EXERCISE OBJECTIVE ::
Only the lines from the one with "d_skip: float32 [1, 32]" to the end of the material should be reproduced, exactly and in full, both ends included.
──────
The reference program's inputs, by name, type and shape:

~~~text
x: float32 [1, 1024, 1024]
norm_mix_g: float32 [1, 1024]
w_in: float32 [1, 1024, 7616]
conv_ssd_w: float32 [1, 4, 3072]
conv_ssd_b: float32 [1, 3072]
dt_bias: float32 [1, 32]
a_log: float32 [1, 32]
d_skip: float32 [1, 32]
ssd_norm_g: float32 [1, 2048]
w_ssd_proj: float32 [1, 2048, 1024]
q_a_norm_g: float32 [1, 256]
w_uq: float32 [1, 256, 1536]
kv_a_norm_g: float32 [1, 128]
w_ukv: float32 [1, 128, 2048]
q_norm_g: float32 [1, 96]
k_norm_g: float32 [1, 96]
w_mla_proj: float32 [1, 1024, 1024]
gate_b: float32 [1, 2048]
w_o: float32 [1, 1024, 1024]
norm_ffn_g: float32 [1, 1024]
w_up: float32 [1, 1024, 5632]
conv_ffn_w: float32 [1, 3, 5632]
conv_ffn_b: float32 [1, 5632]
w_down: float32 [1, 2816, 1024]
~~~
──────
ANSWER BELOW ::
d_skip: float32 [1, 32]
ssd_norm_g: float32 [1, 2048]
w_ssd_proj: float32 [1, 2048, 1024]
q_a_norm_g: float32 [1, 256]
w_uq: float32 [1, 256, 1536]
kv_a_norm_g: float32 [1, 128]
w_ukv: float32 [1, 128, 2048]
q_norm_g: float32 [1, 96]
k_norm_g: float32 [1, 96]
w_mla_proj: float32 [1, 1024, 1024]
gate_b: float32 [1, 2048]
w_o: float32 [1, 1024, 1024]
norm_ffn_g: float32 [1, 1024]
w_up: float32 [1, 1024, 5632]
conv_ffn_w: float32 [1, 3, 5632]
conv_ffn_b: float32 [1, 5632]
w_down: float32 [1, 2816, 1024]
~~~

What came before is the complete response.